- _Exercise requirements_
Report all lines below with the word "phase".
╔══
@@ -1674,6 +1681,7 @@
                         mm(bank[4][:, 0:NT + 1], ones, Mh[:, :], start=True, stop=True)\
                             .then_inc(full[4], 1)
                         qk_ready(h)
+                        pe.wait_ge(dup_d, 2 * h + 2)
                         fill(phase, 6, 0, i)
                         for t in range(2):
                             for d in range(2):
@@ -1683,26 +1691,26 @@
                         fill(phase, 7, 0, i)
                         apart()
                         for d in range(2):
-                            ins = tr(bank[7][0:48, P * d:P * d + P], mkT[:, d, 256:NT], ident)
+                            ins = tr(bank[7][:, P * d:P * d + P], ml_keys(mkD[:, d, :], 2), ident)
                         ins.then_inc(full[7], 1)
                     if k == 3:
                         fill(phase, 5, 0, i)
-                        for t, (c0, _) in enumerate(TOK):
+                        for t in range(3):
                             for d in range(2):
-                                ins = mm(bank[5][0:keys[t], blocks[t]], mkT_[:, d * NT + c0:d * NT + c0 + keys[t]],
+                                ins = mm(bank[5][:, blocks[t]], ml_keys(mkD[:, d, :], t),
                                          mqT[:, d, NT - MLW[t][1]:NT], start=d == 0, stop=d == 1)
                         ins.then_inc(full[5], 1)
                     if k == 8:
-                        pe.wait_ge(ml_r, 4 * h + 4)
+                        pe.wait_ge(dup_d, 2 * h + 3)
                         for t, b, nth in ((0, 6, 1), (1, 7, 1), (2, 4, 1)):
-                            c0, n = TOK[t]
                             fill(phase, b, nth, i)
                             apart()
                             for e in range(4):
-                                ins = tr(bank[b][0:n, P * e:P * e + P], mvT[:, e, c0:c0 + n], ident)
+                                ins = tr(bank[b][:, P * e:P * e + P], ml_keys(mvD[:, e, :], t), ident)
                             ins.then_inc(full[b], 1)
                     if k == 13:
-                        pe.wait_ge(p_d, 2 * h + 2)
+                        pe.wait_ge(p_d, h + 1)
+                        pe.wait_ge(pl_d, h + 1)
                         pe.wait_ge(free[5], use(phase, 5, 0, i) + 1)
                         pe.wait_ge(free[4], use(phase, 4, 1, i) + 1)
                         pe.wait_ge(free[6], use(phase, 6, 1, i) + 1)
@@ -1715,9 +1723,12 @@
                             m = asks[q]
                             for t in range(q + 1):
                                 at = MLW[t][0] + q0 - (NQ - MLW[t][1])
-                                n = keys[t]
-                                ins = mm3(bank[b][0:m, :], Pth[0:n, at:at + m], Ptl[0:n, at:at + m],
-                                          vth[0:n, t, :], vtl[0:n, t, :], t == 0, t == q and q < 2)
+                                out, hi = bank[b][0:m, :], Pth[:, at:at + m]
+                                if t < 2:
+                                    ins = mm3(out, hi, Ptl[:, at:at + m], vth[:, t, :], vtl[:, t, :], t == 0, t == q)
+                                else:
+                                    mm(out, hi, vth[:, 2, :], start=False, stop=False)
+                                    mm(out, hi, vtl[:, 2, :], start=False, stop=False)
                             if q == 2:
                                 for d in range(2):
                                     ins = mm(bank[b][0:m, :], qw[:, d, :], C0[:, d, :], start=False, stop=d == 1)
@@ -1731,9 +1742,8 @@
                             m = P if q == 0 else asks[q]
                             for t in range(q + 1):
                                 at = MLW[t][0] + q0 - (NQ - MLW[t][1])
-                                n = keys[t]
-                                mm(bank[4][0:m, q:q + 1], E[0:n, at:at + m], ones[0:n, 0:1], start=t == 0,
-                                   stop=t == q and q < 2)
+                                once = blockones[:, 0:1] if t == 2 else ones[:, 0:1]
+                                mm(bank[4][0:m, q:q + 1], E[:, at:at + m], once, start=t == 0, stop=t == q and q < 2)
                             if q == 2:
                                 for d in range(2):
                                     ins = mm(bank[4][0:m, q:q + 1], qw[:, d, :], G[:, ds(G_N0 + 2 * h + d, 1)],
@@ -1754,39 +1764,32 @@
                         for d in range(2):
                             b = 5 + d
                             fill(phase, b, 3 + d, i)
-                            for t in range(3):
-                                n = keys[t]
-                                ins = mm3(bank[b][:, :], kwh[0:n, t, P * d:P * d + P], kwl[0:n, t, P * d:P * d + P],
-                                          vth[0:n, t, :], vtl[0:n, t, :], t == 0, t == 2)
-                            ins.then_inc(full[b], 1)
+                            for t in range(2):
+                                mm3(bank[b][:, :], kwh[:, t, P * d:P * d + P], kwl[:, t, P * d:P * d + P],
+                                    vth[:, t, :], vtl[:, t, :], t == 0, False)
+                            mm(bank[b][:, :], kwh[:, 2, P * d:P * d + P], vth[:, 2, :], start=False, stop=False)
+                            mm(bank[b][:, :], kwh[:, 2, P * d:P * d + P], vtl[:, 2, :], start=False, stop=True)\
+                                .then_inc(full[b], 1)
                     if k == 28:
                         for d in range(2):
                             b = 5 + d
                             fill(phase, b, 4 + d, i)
╚══
- _Task solution_
                         fill(phase, 6, 0, i)
                         fill(phase, 7, 0, i)
                         fill(phase, 5, 0, i)
                             fill(phase, b, nth, i)
                         pe.wait_ge(free[5], use(phase, 5, 0, i) + 1)
                         pe.wait_ge(free[4], use(phase, 4, 1, i) + 1)
                         pe.wait_ge(free[6], use(phase, 6, 1, i) + 1)
                             fill(phase, b, 3 + d, i)
                             fill(phase, b, 4 + d, i)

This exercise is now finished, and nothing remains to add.